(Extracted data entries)
───

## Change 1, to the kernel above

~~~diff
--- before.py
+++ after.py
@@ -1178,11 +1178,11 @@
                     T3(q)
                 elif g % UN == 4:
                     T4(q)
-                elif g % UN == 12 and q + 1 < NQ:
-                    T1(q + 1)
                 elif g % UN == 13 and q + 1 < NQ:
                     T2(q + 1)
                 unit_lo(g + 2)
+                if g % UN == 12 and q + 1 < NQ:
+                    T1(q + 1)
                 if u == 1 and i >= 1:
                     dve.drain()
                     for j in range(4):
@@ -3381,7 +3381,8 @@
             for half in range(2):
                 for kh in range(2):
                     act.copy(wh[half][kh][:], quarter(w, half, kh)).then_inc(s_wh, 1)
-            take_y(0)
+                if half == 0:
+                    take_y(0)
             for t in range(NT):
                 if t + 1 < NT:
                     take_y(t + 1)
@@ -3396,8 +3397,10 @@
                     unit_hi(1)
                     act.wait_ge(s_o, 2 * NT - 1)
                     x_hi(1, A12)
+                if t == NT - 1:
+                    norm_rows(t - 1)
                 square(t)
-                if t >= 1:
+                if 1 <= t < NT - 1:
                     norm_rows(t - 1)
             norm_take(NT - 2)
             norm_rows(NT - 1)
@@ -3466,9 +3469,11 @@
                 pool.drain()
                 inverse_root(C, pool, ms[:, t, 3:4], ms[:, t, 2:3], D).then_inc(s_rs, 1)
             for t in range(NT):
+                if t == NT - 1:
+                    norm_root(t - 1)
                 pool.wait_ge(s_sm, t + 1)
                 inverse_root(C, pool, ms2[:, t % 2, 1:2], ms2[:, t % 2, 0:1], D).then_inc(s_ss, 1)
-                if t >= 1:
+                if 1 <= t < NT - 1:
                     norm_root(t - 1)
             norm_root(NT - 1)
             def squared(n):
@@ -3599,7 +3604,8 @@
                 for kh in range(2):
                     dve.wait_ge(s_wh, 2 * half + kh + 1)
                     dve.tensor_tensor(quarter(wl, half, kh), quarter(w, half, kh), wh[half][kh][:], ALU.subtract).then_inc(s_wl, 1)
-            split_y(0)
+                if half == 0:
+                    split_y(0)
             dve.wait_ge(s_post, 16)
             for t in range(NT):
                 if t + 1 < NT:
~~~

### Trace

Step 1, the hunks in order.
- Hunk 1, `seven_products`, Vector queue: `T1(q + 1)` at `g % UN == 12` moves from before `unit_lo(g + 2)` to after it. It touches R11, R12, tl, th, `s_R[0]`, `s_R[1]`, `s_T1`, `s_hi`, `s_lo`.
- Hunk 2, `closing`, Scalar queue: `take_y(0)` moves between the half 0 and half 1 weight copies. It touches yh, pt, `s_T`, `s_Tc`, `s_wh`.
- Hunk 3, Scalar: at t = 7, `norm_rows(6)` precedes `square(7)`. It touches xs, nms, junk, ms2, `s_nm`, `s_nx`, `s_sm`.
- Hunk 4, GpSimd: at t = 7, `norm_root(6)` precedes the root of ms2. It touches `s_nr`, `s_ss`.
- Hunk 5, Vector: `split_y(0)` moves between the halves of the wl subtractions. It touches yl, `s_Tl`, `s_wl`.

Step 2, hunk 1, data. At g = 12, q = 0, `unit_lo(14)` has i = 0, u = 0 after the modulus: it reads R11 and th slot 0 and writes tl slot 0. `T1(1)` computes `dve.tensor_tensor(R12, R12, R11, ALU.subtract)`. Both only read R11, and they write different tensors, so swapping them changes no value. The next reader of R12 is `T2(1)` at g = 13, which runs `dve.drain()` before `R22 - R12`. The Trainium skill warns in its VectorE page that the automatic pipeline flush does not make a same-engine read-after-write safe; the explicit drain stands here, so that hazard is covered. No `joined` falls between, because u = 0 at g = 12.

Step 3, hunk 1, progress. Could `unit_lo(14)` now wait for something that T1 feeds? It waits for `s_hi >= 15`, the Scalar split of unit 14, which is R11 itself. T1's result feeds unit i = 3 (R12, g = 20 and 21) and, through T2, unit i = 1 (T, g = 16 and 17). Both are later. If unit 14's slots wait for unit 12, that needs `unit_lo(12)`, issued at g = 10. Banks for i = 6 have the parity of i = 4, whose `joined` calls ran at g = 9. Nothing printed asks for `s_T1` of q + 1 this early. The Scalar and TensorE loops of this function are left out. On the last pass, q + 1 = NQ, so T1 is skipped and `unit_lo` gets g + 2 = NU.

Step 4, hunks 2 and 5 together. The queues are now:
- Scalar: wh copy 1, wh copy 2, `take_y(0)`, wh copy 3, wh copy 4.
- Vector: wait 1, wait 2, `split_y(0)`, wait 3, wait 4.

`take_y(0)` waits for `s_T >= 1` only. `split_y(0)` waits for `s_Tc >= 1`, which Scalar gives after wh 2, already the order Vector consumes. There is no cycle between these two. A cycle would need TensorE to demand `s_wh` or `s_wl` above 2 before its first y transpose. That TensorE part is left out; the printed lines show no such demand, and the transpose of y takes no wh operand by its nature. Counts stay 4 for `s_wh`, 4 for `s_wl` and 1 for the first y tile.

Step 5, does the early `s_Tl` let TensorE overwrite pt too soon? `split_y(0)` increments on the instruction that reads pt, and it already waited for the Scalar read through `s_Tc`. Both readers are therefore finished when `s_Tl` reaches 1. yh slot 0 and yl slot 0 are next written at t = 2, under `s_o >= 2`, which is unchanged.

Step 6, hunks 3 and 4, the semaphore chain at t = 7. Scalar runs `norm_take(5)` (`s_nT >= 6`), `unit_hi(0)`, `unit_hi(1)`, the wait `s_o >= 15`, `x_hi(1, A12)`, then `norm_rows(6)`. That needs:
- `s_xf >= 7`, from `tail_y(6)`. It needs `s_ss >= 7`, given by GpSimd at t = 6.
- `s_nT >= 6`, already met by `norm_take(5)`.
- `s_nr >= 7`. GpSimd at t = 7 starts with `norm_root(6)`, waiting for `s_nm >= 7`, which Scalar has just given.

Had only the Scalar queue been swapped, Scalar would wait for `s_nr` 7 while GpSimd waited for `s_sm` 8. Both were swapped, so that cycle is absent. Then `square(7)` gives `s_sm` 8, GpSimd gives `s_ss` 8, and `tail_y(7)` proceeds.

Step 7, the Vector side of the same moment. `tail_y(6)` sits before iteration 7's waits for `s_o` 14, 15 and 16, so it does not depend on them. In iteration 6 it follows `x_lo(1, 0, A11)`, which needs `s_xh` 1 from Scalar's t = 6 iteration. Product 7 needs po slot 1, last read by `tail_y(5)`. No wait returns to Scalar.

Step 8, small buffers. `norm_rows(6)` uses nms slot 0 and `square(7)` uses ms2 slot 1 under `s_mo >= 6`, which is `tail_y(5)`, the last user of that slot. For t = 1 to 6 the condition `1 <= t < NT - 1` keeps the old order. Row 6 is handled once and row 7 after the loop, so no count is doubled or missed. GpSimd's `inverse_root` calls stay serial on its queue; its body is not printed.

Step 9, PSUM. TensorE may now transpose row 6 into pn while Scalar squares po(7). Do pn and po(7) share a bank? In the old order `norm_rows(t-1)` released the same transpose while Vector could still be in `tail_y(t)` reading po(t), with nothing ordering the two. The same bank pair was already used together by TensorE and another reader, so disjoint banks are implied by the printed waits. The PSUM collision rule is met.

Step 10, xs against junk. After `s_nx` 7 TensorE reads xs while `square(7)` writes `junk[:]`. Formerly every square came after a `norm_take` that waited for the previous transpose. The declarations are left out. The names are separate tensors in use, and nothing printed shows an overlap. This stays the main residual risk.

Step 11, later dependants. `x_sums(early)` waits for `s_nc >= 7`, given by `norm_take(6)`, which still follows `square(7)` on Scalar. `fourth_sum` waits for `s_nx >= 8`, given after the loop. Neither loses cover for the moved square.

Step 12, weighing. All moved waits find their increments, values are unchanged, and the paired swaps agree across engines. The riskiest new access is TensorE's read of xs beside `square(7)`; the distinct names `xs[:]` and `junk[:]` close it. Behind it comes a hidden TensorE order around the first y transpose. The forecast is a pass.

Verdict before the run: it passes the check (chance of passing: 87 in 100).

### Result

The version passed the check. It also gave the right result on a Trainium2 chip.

───

### WHAT IS BEING ASKED:
All lines above from the one with "between the half" to the one with "between the halves", inclusive, should be copied exactly, and no other lines.

### WRITTEN RESPONSE:
- Hunk 2, `closing`, Scalar queue: `take_y(0)` moves between the half 0 and half 1 weight copies. It touches yh, pt, `s_T`, `s_Tc`, `s_wh`.
- Hunk 3, Scalar: at t = 7, `norm_rows(6)` precedes `square(7)`. It touches xs, nms, junk, ms2, `s_nm`, `s_nx`, `s_sm`.
- Hunk 4, GpSimd: at t = 7, `norm_root(6)` precedes the root of ms2. It touches `s_nr`, `s_ss`.
- Hunk 5, Vector: `split_y(0)` moves between the halves of the wl subtractions. It touches yl, `s_Tl`, `s_wl`.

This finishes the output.